■ Exercise ■
When you reach the line containing "trace without shares)." in the entries below, start writing out each line exactly, and stop after the line containing "were too small.".
»»
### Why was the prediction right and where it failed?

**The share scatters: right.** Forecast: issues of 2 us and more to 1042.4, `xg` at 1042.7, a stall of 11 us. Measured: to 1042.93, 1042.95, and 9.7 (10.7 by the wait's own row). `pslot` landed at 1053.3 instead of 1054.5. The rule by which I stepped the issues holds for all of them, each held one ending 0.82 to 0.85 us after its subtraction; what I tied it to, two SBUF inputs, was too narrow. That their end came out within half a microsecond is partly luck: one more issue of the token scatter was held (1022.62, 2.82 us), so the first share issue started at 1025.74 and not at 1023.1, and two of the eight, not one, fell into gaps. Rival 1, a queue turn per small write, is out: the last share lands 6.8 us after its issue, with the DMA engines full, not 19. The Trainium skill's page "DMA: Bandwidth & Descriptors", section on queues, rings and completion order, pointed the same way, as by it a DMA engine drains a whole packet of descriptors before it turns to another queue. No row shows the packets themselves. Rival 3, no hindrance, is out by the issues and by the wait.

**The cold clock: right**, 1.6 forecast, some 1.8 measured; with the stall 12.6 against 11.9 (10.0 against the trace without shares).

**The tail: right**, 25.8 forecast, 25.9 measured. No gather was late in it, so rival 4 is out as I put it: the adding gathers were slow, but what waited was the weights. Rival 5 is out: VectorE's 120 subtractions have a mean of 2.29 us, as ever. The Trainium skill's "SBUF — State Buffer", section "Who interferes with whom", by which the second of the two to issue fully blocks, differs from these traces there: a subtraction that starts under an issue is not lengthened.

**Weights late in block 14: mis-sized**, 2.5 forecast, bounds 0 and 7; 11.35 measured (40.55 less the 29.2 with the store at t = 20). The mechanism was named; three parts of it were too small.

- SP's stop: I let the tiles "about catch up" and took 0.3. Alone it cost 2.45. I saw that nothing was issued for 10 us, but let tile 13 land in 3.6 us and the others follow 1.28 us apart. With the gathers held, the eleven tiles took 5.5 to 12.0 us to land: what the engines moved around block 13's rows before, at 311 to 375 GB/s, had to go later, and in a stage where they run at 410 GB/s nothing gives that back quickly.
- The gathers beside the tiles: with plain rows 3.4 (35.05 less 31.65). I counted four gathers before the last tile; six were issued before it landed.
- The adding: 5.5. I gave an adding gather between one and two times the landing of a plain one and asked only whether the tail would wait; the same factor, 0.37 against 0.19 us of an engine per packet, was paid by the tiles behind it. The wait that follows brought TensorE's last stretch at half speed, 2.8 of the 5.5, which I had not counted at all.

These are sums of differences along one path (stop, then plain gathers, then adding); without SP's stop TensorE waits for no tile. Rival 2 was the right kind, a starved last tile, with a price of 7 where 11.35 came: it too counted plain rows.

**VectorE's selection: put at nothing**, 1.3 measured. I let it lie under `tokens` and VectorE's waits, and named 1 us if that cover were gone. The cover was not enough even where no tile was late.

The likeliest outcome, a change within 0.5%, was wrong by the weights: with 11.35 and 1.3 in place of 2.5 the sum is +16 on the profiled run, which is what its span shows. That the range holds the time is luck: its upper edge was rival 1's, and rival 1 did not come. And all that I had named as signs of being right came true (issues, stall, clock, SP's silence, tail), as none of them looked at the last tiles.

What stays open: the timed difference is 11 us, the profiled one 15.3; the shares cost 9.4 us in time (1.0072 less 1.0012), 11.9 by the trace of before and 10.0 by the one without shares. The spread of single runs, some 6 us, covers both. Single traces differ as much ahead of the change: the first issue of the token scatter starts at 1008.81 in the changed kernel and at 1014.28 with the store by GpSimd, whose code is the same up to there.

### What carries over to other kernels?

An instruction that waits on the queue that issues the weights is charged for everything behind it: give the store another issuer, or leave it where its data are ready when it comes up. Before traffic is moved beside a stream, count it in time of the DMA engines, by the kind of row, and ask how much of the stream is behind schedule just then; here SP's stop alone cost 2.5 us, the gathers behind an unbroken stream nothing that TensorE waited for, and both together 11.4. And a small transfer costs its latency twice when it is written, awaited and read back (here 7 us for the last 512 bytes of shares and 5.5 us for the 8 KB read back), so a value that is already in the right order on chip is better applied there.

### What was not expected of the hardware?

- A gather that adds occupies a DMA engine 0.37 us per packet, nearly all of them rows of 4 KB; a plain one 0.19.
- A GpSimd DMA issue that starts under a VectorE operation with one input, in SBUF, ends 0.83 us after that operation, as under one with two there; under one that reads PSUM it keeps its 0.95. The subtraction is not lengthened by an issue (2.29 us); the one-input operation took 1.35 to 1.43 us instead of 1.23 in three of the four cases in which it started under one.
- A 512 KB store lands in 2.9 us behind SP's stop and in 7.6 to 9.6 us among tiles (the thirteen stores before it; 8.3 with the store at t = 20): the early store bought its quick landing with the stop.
««
■ Problem solution ■
**The cold clock: right**, 1.6 forecast, some 1.8 measured; with the stall 12.6 against 11.9 (10.0 against the trace without shares).

**The tail: right**, 25.8 forecast, 25.9 measured. No gather was late in it, so rival 4 is out as I put it: the adding gathers were slow, but what waited was the weights. Rival 5 is out: VectorE's 120 subtractions have a mean of 2.29 us, as ever. The Trainium skill's "SBUF — State Buffer", section "Who interferes with whom", by which the second of the two to issue fully blocks, differs from these traces there: a subtraction that starts under an issue is not lengthened.

**Weights late in block 14: mis-sized**, 2.5 forecast, bounds 0 and 7; 11.35 measured (40.55 less the 29.2 with the store at t = 20). The mechanism was named; three parts of it were too small.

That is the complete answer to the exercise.